**** Extracted data

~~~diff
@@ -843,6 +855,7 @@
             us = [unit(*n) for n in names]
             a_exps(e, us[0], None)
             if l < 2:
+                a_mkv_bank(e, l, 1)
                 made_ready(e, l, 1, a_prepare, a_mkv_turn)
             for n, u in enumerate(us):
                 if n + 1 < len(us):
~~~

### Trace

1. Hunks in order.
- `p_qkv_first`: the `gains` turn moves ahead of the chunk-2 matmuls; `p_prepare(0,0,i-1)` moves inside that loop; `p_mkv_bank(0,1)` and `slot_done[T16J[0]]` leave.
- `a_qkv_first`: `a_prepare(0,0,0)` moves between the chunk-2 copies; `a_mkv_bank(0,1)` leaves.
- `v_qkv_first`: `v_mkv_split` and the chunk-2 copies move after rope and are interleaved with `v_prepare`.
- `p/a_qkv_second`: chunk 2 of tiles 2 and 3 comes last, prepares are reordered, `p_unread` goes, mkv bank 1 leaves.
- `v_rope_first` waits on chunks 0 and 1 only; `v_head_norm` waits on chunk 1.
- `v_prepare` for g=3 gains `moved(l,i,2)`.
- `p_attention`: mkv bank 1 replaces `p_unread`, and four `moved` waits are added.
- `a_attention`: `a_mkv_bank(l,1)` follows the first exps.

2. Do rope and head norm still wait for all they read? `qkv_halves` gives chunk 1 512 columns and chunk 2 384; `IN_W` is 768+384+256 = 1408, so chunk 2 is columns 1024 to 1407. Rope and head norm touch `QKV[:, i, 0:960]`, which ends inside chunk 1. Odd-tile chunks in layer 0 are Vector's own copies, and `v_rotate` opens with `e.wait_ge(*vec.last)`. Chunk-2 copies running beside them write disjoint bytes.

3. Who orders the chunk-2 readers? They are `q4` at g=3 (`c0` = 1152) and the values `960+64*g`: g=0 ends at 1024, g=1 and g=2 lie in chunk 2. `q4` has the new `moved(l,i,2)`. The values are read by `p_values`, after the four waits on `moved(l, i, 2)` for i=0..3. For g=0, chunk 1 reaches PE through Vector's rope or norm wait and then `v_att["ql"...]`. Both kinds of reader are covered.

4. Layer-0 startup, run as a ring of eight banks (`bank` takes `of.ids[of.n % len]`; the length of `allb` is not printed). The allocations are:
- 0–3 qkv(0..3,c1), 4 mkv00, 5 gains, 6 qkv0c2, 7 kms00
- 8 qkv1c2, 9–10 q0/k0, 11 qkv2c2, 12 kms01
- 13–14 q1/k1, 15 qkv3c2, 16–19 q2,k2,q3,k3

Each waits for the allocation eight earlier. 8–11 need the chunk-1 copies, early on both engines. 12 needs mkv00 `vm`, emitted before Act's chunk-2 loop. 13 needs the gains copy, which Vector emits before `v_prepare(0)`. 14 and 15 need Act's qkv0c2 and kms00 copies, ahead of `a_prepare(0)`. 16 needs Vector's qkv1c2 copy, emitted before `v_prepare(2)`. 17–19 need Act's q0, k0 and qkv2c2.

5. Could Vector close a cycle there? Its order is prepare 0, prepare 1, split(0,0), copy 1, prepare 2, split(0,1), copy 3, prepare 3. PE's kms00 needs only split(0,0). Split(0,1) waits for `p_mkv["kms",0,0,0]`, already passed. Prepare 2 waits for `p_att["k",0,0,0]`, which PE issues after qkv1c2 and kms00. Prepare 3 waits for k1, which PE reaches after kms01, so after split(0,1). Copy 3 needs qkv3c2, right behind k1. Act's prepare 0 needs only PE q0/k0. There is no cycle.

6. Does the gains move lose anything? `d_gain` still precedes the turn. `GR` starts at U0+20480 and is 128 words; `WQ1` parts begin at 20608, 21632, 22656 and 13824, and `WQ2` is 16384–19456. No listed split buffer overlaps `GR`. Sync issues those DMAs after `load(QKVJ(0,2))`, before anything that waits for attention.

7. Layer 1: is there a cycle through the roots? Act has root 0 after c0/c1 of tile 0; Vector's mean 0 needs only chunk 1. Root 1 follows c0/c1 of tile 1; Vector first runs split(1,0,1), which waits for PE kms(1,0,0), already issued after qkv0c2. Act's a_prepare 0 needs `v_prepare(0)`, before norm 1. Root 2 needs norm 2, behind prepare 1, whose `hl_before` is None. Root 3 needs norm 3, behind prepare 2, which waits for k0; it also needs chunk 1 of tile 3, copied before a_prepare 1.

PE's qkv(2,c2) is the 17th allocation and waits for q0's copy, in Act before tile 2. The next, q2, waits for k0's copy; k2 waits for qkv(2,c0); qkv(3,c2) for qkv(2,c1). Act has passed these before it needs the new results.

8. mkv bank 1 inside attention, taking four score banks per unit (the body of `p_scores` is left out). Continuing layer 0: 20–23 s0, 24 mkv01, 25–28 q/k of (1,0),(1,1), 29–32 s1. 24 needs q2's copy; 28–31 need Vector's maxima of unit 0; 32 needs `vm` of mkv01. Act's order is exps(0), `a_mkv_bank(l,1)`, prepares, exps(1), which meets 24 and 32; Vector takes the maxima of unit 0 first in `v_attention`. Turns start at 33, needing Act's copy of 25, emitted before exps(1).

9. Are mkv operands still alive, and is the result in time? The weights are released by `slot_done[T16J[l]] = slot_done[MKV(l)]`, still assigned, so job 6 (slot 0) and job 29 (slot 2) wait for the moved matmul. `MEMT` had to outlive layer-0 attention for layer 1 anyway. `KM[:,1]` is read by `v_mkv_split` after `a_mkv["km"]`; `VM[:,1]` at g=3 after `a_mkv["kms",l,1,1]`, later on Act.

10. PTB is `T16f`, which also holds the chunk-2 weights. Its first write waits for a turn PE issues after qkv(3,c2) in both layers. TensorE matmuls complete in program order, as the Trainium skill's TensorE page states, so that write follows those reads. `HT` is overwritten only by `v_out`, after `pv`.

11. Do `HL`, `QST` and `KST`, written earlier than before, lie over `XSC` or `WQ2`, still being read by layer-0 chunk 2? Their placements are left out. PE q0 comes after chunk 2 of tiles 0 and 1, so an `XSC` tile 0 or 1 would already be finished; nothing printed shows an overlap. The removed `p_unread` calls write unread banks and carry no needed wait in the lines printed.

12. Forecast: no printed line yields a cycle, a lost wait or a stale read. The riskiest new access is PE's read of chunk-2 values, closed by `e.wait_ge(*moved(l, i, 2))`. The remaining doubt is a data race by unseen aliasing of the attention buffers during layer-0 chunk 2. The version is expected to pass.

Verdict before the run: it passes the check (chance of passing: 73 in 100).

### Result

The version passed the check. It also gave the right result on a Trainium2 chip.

********

Instructions for the task = Your response must consist of the entries, reproduced exactly.

Solution to the problem =
~~~diff
@@ -843,6 +855,7 @@
             us = [unit(*n) for n in names]
             a_exps(e, us[0], None)
             if l < 2:
+                a_mkv_bank(e, l, 1)
                 made_ready(e, l, 1, a_prepare, a_mkv_turn)
             for n, u in enumerate(us):
                 if n + 1 < len(us):
~~~

### Trace

1. Hunks in order.
- `p_qkv_first`: the `gains` turn moves ahead of the chunk-2 matmuls; `p_prepare(0,0,i-1)` moves inside that loop; `p_mkv_bank(0,1)` and `slot_done[T16J[0]]` leave.
- `a_qkv_first`: `a_prepare(0,0,0)` moves between the chunk-2 copies; `a_mkv_bank(0,1)` leaves.
- `v_qkv_first`: `v_mkv_split` and the chunk-2 copies move after rope and are interleaved with `v_prepare`.
- `p/a_qkv_second`: chunk 2 of tiles 2 and 3 comes last, prepares are reordered, `p_unread` goes, mkv bank 1 leaves.
- `v_rope_first` waits on chunks 0 and 1 only; `v_head_norm` waits on chunk 1.
- `v_prepare` for g=3 gains `moved(l,i,2)`.
- `p_attention`: mkv bank 1 replaces `p_unread`, and four `moved` waits are added.
- `a_attention`: `a_mkv_bank(l,1)` follows the first exps.

2. Do rope and head norm still wait for all they read? `qkv_halves` gives chunk 1 512 columns and chunk 2 384; `IN_W` is 768+384+256 = 1408, so chunk 2 is columns 1024 to 1407. Rope and head norm touch `QKV[:, i, 0:960]`, which ends inside chunk 1. Odd-tile chunks in layer 0 are Vector's own copies, and `v_rotate` opens with `e.wait_ge(*vec.last)`. Chunk-2 copies running beside them write disjoint bytes.

3. Who orders the chunk-2 readers? They are `q4` at g=3 (`c0` = 1152) and the values `960+64*g`: g=0 ends at 1024, g=1 and g=2 lie in chunk 2. `q4` has the new `moved(l,i,2)`. The values are read by `p_values`, after the four waits on `moved(l, i, 2)` for i=0..3. For g=0, chunk 1 reaches PE through Vector's rope or norm wait and then `v_att["ql"...]`. Both kinds of reader are covered.

4. Layer-0 startup, run as a ring of eight banks (`bank` takes `of.ids[of.n % len]`; the length of `allb` is not printed). The allocations are:
- 0–3 qkv(0..3,c1), 4 mkv00, 5 gains, 6 qkv0c2, 7 kms00
- 8 qkv1c2, 9–10 q0/k0, 11 qkv2c2, 12 kms01
- 13–14 q1/k1, 15 qkv3c2, 16–19 q2,k2,q3,k3

Each waits for the allocation eight earlier. 8–11 need the chunk-1 copies, early on both engines. 12 needs mkv00 `vm`, emitted before Act's chunk-2 loop. 13 needs the gains copy, which Vector emits before `v_prepare(0)`. 14 and 15 need Act's qkv0c2 and kms00 copies, ahead of `a_prepare(0)`. 16 needs Vector's qkv1c2 copy, emitted before `v_prepare(2)`. 17–19 need Act's q0, k0 and qkv2c2.

5. Could Vector close a cycle there? Its order is prepare 0, prepare 1, split(0,0), copy 1, prepare 2, split(0,1), copy 3, prepare 3. PE's kms00 needs only split(0,0). Split(0,1) waits for `p_mkv["kms",0,0,0]`, already passed. Prepare 2 waits for `p_att["k",0,0,0]`, which PE issues after qkv1c2 and kms00. Prepare 3 waits for k1, which PE reaches after kms01, so after split(0,1). Copy 3 needs qkv3c2, right behind k1. Act's prepare 0 needs only PE q0/k0. There is no cycle.

6. Does the gains move lose anything? `d_gain` still precedes the turn. `GR` starts at U0+20480 and is 128 words; `WQ1` parts begin at 20608, 21632, 22656 and 13824, and `WQ2` is 16384–19456. No listed split buffer overlaps `GR`. Sync issues those DMAs after `load(QKVJ(0,2))`, before anything that waits for attention.

7. Layer 1: is there a cycle through the roots? Act has root 0 after c0/c1 of tile 0; Vector's mean 0 needs only chunk 1. Root 1 follows c0/c1 of tile 1; Vector first runs split(1,0,1), which waits for PE kms(1,0,0), already issued after qkv0c2. Act's a_prepare 0 needs `v_prepare(0)`, before norm 1. Root 2 needs norm 2, behind prepare 1, whose `hl_before` is None. Root 3 needs norm 3, behind prepare 2, which waits for k0; it also needs chunk 1 of tile 3, copied before a_prepare 1.

PE's qkv(2,c2) is the 17th allocation and waits for q0's copy, in Act before tile 2. The next, q2, waits for k0's copy; k2 waits for qkv(2,c0); qkv(3,c2) for qkv(2,c1). Act has passed these before it needs the new results.

8. mkv bank 1 inside attention, taking four score banks per unit (the body of `p_scores` is left out). Continuing layer 0: 20–23 s0, 24 mkv01, 25–28 q/k of (1,0),(1,1), 29–32 s1. 24 needs q2's copy; 28–31 need Vector's maxima of unit 0; 32 needs `vm` of mkv01. Act's order is exps(0), `a_mkv_bank(l,1)`, prepares, exps(1), which meets 24 and 32; Vector takes the maxima of unit 0 first in `v_attention`. Turns start at 33, needing Act's copy of 25, emitted before exps(1).

9. Are mkv operands still alive, and is the result in time? The weights are released by `slot_done[T16J[l]] = slot_done[MKV(l)]`, still assigned, so job 6 (slot 0) and job 29 (slot 2) wait for the moved matmul. `MEMT` had to outlive layer-0 attention for layer 1 anyway. `KM[:,1]` is read by `v_mkv_split` after `a_mkv["km"]`; `VM[:,1]` at g=3 after `a_mkv["kms",l,1,1]`, later on Act.

10. PTB is `T16f`, which also holds the chunk-2 weights. Its first write waits for a turn PE issues after qkv(3,c2) in both layers. TensorE matmuls complete in program order, as the Trainium skill's TensorE page states, so that write follows those reads. `HT` is overwritten only by `v_out`, after `pv`.

11. Do `HL`, `QST` and `KST`, written earlier than before, lie over `XSC` or `WQ2`, still being read by layer-0 chunk 2? Their placements are left out. PE q0 comes after chunk 2 of tiles 0 and 1, so an `XSC` tile 0 or 1 would already be finished; nothing printed shows an overlap. The removed `p_unread` calls write unread banks and carry no needed wait in the lines printed.

12. Forecast: no printed line yields a cycle, a lost wait or a stale read. The riskiest new access is PE's read of chunk-2 values, closed by `e.wait_ge(*moved(l, i, 2))`. The remaining doubt is a data race by unseen aliasing of the attention buffers during layer-0 chunk 2. The version is expected to pass.

Verdict before the run: it passes the check (chance of passing: 73 in 100).

### Result

The version passed the check. It also gave the right result on a Trainium2 chip.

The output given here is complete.